[Task material]

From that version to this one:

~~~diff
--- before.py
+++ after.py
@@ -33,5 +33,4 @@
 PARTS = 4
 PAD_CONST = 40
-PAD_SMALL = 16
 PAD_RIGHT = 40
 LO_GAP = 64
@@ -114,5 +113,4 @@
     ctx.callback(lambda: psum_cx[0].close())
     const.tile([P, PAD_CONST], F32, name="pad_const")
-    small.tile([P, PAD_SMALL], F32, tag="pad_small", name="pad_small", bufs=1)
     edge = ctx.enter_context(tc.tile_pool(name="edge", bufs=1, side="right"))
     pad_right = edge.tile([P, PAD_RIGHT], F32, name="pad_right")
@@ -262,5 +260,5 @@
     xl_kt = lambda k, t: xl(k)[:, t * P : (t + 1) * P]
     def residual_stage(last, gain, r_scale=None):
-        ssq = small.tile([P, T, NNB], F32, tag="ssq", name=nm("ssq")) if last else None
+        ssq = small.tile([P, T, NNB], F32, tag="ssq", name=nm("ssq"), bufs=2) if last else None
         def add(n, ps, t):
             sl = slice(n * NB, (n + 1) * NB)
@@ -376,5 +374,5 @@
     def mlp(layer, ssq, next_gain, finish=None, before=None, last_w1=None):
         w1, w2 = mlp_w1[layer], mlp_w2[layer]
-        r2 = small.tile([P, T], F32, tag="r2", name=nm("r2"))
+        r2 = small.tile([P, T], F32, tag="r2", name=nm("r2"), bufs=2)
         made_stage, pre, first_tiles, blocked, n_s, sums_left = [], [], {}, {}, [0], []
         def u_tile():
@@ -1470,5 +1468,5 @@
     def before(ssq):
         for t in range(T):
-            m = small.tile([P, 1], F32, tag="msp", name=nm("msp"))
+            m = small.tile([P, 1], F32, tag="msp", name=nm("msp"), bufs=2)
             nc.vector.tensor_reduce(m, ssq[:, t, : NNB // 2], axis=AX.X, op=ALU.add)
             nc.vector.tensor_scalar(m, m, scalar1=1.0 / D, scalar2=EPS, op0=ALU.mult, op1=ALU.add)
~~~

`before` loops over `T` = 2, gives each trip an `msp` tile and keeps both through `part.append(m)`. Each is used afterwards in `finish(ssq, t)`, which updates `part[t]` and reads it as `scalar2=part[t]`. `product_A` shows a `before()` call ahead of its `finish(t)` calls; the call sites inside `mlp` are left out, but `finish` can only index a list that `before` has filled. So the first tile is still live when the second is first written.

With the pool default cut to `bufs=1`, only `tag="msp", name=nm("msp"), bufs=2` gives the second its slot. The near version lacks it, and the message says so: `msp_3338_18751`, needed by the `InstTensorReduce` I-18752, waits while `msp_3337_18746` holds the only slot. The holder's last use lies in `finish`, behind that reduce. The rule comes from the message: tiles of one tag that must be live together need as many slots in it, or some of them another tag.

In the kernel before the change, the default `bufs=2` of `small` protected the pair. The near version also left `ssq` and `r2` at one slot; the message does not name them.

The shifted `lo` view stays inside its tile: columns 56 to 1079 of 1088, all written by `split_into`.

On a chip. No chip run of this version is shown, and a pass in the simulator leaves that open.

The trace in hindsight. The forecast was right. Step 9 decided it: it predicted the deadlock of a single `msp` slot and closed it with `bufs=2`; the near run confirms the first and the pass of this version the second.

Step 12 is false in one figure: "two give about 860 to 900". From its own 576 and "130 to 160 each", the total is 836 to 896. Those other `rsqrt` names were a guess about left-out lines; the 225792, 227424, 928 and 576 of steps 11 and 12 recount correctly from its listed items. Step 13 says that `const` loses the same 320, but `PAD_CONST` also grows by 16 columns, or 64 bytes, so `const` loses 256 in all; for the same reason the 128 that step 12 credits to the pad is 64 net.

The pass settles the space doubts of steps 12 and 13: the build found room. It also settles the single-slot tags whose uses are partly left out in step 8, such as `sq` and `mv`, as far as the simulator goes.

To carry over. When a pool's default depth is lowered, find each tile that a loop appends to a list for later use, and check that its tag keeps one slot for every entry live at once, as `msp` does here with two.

[/Task material]

Copy every entry exactly. Leave nothing out.

Written response:
From that version to this one:

~~~diff
--- before.py
+++ after.py
@@ -33,5 +33,4 @@
 PARTS = 4
 PAD_CONST = 40
-PAD_SMALL = 16
 PAD_RIGHT = 40
 LO_GAP = 64
@@ -114,5 +113,4 @@
     ctx.callback(lambda: psum_cx[0].close())
     const.tile([P, PAD_CONST], F32, name="pad_const")
-    small.tile([P, PAD_SMALL], F32, tag="pad_small", name="pad_small", bufs=1)
     edge = ctx.enter_context(tc.tile_pool(name="edge", bufs=1, side="right"))
     pad_right = edge.tile([P, PAD_RIGHT], F32, name="pad_right")
@@ -262,5 +260,5 @@
     xl_kt = lambda k, t: xl(k)[:, t * P : (t + 1) * P]
     def residual_stage(last, gain, r_scale=None):
-        ssq = small.tile([P, T, NNB], F32, tag="ssq", name=nm("ssq")) if last else None
+        ssq = small.tile([P, T, NNB], F32, tag="ssq", name=nm("ssq"), bufs=2) if last else None
         def add(n, ps, t):
             sl = slice(n * NB, (n + 1) * NB)
@@ -376,5 +374,5 @@
     def mlp(layer, ssq, next_gain, finish=None, before=None, last_w1=None):
         w1, w2 = mlp_w1[layer], mlp_w2[layer]
-        r2 = small.tile([P, T], F32, tag="r2", name=nm("r2"))
+        r2 = small.tile([P, T], F32, tag="r2", name=nm("r2"), bufs=2)
         made_stage, pre, first_tiles, blocked, n_s, sums_left = [], [], {}, {}, [0], []
         def u_tile():
@@ -1470,5 +1468,5 @@
     def before(ssq):
         for t in range(T):
-            m = small.tile([P, 1], F32, tag="msp", name=nm("msp"))
+            m = small.tile([P, 1], F32, tag="msp", name=nm("msp"), bufs=2)
             nc.vector.tensor_reduce(m, ssq[:, t, : NNB // 2], axis=AX.X, op=ALU.add)
             nc.vector.tensor_scalar(m, m, scalar1=1.0 / D, scalar2=EPS, op0=ALU.mult, op1=ALU.add)
~~~

`before` loops over `T` = 2, gives each trip an `msp` tile and keeps both through `part.append(m)`. Each is used afterwards in `finish(ssq, t)`, which updates `part[t]` and reads it as `scalar2=part[t]`. `product_A` shows a `before()` call ahead of its `finish(t)` calls; the call sites inside `mlp` are left out, but `finish` can only index a list that `before` has filled. So the first tile is still live when the second is first written.

With the pool default cut to `bufs=1`, only `tag="msp", name=nm("msp"), bufs=2` gives the second its slot. The near version lacks it, and the message says so: `msp_3338_18751`, needed by the `InstTensorReduce` I-18752, waits while `msp_3337_18746` holds the only slot. The holder's last use lies in `finish`, behind that reduce. The rule comes from the message: tiles of one tag that must be live together need as many slots in it, or some of them another tag.

In the kernel before the change, the default `bufs=2` of `small` protected the pair. The near version also left `ssq` and `r2` at one slot; the message does not name them.

The shifted `lo` view stays inside its tile: columns 56 to 1079 of 1088, all written by `split_into`.

On a chip. No chip run of this version is shown, and a pass in the simulator leaves that open.

The trace in hindsight. The forecast was right. Step 9 decided it: it predicted the deadlock of a single `msp` slot and closed it with `bufs=2`; the near run confirms the first and the pass of this version the second.

Step 12 is false in one figure: "two give about 860 to 900". From its own 576 and "130 to 160 each", the total is 836 to 896. Those other `rsqrt` names were a guess about left-out lines; the 225792, 227424, 928 and 576 of steps 11 and 12 recount correctly from its listed items. Step 13 says that `const` loses the same 320, but `PAD_CONST` also grows by 16 columns, or 64 bytes, so `const` loses 256 in all; for the same reason the 128 that step 12 credits to the pad is 64 net.

The pass settles the space doubts of steps 12 and 13: the build found room. It also settles the single-slot tags whose uses are partly left out in step 8, such as `sq` and `mv`, as far as the simulator goes.

To carry over. When a pool's default depth is lowered, find each tile that a loop appends to a list for later use, and check that its tag keeps one slot for every entry live at once, as `msp` does here with two.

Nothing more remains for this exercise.